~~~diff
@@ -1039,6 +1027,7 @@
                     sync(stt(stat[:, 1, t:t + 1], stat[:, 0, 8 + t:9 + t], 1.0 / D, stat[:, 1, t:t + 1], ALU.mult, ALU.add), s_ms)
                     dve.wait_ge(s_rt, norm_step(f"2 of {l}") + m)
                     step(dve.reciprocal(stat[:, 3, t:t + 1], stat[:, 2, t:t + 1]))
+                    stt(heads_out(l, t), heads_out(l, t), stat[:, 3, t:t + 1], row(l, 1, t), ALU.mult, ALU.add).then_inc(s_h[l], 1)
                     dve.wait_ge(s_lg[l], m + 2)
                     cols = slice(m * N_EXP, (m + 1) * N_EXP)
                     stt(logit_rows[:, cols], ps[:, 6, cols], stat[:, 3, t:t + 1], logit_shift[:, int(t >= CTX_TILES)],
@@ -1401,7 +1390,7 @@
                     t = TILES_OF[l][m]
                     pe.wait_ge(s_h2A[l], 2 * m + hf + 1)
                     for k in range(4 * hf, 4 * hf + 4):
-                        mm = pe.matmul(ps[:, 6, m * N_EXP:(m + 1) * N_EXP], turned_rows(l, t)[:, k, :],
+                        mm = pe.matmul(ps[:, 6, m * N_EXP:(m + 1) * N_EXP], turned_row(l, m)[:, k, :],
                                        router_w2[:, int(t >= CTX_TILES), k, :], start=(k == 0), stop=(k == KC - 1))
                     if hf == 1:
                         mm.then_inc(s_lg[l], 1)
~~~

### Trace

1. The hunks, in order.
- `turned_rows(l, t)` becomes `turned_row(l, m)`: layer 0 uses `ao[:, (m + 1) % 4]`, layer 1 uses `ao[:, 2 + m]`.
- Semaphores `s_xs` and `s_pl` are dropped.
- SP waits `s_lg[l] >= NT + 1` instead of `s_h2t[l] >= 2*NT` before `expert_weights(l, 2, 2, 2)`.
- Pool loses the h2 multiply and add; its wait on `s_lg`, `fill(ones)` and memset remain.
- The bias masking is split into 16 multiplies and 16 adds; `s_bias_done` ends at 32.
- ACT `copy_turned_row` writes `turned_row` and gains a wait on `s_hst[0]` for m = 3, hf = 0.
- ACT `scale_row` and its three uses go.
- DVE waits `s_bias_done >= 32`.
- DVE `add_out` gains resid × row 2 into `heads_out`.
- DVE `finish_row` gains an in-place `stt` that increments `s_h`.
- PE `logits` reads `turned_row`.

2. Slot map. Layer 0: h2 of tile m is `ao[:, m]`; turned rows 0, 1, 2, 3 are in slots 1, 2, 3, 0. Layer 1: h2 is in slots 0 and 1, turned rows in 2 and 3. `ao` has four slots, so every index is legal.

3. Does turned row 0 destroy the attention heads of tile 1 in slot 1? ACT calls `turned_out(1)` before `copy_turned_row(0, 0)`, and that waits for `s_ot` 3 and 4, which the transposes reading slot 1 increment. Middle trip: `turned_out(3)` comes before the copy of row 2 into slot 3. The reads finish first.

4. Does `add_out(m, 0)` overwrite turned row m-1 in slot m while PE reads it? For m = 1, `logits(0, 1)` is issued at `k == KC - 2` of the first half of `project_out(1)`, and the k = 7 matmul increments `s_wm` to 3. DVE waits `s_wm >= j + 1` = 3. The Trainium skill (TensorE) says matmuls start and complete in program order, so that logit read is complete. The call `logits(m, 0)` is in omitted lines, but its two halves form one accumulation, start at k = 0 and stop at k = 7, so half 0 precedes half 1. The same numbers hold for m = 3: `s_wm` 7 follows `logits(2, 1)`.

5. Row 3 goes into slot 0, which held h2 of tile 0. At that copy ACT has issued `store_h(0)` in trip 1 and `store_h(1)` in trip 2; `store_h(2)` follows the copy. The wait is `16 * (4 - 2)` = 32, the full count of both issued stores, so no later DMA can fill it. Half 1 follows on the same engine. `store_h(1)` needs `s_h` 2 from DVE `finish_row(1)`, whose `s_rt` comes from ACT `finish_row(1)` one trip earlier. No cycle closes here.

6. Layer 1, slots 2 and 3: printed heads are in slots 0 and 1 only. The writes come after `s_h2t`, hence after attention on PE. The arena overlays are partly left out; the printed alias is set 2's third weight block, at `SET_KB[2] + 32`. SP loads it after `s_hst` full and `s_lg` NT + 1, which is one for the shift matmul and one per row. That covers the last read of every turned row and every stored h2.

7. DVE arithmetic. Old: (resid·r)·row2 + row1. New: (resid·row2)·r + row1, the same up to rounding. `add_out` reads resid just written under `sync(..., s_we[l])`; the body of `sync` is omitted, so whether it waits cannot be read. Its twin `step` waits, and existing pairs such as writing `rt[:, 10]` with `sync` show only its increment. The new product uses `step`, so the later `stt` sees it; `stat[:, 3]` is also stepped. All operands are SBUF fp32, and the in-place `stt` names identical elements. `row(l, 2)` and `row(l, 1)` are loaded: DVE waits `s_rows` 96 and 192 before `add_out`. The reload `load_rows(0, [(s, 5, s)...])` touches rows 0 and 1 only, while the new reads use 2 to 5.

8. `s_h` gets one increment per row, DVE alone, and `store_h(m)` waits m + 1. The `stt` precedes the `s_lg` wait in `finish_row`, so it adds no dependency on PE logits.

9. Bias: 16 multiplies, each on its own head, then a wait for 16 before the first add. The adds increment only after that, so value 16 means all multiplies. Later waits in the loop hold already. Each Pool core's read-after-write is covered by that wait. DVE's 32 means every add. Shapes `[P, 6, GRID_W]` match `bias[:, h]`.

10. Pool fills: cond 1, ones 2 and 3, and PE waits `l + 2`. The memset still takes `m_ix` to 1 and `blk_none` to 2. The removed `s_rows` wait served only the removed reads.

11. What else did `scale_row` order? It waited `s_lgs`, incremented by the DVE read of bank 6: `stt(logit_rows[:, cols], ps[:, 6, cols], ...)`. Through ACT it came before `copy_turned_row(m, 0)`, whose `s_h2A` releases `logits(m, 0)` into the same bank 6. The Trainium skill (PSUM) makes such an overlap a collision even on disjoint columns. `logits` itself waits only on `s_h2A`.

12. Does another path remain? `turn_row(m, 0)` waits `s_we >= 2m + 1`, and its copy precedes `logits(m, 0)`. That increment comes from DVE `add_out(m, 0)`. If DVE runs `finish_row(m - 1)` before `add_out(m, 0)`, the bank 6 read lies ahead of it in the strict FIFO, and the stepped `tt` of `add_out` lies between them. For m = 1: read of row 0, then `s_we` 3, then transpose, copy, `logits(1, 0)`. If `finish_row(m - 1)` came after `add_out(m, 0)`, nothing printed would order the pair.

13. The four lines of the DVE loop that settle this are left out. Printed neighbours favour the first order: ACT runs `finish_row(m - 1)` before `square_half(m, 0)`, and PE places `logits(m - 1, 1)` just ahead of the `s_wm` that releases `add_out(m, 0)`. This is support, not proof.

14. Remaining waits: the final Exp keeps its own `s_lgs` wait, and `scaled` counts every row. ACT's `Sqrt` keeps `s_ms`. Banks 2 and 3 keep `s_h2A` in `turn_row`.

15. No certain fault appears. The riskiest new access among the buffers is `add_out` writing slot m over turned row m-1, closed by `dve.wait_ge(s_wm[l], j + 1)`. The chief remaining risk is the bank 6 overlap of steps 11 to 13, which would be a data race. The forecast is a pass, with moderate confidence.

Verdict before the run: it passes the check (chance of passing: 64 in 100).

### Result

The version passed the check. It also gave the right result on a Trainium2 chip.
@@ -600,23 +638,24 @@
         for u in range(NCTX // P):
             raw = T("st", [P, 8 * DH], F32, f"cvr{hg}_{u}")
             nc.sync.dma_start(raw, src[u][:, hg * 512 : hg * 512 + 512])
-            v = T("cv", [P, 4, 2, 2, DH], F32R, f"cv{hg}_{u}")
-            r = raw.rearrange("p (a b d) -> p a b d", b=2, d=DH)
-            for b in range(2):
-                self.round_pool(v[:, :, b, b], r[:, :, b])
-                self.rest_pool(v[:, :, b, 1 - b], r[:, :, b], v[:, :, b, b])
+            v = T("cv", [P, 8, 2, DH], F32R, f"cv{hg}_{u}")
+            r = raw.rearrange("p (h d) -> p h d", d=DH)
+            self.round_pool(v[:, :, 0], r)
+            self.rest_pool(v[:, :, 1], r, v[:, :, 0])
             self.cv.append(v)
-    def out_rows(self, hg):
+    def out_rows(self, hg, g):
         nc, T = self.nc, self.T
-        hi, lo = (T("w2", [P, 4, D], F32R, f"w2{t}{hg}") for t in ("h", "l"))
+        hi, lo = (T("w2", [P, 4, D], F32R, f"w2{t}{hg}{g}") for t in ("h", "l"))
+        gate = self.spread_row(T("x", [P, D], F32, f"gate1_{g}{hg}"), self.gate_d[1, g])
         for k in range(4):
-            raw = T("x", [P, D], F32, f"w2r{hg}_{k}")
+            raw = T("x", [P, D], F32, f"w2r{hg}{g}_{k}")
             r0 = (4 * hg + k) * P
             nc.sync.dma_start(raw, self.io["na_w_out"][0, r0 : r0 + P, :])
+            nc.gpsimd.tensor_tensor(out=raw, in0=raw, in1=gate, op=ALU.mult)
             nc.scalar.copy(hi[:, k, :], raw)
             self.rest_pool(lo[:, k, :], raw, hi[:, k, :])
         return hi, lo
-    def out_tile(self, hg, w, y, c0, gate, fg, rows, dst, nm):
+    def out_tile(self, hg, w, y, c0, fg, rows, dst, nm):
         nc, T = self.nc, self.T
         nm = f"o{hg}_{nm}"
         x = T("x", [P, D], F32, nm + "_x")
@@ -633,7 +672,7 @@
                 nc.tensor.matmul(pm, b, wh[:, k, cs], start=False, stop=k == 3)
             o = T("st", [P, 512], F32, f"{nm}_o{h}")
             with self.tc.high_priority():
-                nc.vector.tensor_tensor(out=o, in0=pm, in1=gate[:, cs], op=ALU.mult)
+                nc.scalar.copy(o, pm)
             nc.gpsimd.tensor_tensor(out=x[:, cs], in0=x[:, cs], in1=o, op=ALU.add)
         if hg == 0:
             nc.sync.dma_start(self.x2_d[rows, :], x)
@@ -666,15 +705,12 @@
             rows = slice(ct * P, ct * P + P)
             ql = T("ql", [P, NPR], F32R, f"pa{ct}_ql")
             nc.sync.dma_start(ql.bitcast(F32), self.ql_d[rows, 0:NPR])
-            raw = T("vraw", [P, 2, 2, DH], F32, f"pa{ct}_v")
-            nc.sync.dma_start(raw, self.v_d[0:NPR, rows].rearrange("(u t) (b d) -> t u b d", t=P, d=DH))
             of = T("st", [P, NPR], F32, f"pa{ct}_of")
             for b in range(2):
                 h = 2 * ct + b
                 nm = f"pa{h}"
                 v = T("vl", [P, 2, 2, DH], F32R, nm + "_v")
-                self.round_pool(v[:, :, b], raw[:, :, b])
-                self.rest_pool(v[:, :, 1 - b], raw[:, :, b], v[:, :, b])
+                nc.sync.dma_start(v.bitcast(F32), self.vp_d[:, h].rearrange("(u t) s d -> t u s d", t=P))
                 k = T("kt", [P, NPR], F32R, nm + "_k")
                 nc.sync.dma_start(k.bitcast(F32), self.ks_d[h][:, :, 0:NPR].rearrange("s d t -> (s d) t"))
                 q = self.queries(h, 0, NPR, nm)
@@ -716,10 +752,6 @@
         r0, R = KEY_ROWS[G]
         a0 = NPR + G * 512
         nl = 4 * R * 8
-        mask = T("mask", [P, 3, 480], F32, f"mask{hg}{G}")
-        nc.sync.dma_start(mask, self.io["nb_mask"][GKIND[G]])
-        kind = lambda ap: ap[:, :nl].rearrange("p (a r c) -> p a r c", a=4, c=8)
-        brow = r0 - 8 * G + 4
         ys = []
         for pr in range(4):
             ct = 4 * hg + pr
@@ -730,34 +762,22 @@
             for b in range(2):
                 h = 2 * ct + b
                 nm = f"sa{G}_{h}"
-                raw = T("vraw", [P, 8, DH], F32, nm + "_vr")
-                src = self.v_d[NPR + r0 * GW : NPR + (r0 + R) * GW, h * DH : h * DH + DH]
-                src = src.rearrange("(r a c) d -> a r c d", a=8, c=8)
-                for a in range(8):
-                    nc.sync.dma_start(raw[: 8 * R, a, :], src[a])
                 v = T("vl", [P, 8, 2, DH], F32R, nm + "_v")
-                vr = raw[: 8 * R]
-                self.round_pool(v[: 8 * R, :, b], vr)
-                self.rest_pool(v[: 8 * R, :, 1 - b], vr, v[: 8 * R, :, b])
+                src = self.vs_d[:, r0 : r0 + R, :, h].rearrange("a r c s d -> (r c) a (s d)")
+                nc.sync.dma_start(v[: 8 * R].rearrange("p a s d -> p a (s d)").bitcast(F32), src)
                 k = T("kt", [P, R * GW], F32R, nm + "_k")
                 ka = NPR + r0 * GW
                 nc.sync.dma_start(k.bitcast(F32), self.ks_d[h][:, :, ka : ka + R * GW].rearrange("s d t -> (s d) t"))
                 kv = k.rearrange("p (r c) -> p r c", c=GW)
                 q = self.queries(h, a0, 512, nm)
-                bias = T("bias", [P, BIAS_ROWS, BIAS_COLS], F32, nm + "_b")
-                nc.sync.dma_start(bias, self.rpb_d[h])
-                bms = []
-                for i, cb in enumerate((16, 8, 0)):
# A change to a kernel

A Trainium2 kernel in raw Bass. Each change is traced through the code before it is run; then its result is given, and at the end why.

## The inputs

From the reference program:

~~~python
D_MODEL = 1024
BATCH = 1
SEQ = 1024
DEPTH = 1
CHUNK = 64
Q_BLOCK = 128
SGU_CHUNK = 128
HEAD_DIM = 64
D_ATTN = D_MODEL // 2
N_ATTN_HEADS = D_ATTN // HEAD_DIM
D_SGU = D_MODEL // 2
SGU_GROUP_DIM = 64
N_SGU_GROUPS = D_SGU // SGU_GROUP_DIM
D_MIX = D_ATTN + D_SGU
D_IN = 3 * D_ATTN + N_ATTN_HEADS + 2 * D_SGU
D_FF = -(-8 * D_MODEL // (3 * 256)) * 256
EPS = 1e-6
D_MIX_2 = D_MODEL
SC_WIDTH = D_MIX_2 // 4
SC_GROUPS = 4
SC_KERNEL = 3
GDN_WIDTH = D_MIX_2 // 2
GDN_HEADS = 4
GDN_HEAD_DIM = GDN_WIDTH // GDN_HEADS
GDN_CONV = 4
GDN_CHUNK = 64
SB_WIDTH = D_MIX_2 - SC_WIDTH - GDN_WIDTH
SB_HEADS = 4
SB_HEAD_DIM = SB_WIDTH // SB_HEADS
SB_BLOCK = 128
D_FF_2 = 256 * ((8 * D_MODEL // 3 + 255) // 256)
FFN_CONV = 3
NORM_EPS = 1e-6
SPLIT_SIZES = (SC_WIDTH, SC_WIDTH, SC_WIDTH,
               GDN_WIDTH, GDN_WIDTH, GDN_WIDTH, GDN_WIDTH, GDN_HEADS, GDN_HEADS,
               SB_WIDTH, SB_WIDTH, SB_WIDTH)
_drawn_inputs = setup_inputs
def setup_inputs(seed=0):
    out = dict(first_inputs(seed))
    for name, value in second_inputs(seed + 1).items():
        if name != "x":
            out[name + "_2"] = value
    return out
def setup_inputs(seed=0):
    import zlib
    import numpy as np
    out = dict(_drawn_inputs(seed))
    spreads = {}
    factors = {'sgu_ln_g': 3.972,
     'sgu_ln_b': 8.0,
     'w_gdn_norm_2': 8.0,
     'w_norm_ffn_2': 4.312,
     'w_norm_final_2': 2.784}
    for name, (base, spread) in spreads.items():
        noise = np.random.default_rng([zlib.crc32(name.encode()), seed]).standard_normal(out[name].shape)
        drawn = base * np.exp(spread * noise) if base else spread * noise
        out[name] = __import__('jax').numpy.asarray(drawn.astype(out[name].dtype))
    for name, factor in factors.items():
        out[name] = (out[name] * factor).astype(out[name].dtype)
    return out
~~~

About this exercise> Look above for the line holding "on PE logits.", then set down exactly that line and every line after it up to and including the line holding "15. No certain", with nothing else.

Answer section>
8. `s_h` gets one increment per row, DVE alone, and `store_h(m)` waits m + 1. The `stt` precedes the `s_lg` wait in `finish_row`, so it adds no dependency on PE logits.

9. Bias: 16 multiplies, each on its own head, then a wait for 16 before the first add. The adds increment only after that, so value 16 means all multiplies. Later waits in the loop hold already. Each Pool core's read-after-write is covered by that wait. DVE's 32 means every add. Shapes `[P, 6, GRID_W]` match `bias[:, h]`.

10. Pool fills: cond 1, ones 2 and 3, and PE waits `l + 2`. The memset still takes `m_ix` to 1 and `blk_none` to 2. The removed `s_rows` wait served only the removed reads.

11. What else did `scale_row` order? It waited `s_lgs`, incremented by the DVE read of bank 6: `stt(logit_rows[:, cols], ps[:, 6, cols], ...)`. Through ACT it came before `copy_turned_row(m, 0)`, whose `s_h2A` releases `logits(m, 0)` into the same bank 6. The Trainium skill (PSUM) makes such an overlap a collision even on disjoint columns. `logits` itself waits only on `s_h2A`.

12. Does another path remain? `turn_row(m, 0)` waits `s_we >= 2m + 1`, and its copy precedes `logits(m, 0)`. That increment comes from DVE `add_out(m, 0)`. If DVE runs `finish_row(m - 1)` before `add_out(m, 0)`, the bank 6 read lies ahead of it in the strict FIFO, and the stepped `tt` of `add_out` lies between them. For m = 1: read of row 0, then `s_we` 3, then transpose, copy, `logits(1, 0)`. If `finish_row(m - 1)` came after `add_out(m, 0)`, nothing printed would order the pair.

13. The four lines of the DVE loop that settle this are left out. Printed neighbours favour the first order: ACT runs `finish_row(m - 1)` before `square_half(m, 0)`, and PE places `logits(m - 1, 1)` just ahead of the `s_wm` that releases `add_out(m, 0)`. This is support, not proof.

14. Remaining waits: the final Exp keeps its own `s_lgs` wait, and `scaled` counts every row. ACT's `Sqrt` keeps `s_ms`. Banks 2 and 3 keep `s_h2A` in `turn_row`.

15. No certain fault appears. The riskiest new access among the buffers is `add_out` writing slot m over turned row m-1, closed by `dve.wait_ge(s_wm[l], j + 1)`. The chief remaining risk is the bank 6 overlap of steps 11 to 13, which would be a data race. The forecast is a pass, with moderate confidence.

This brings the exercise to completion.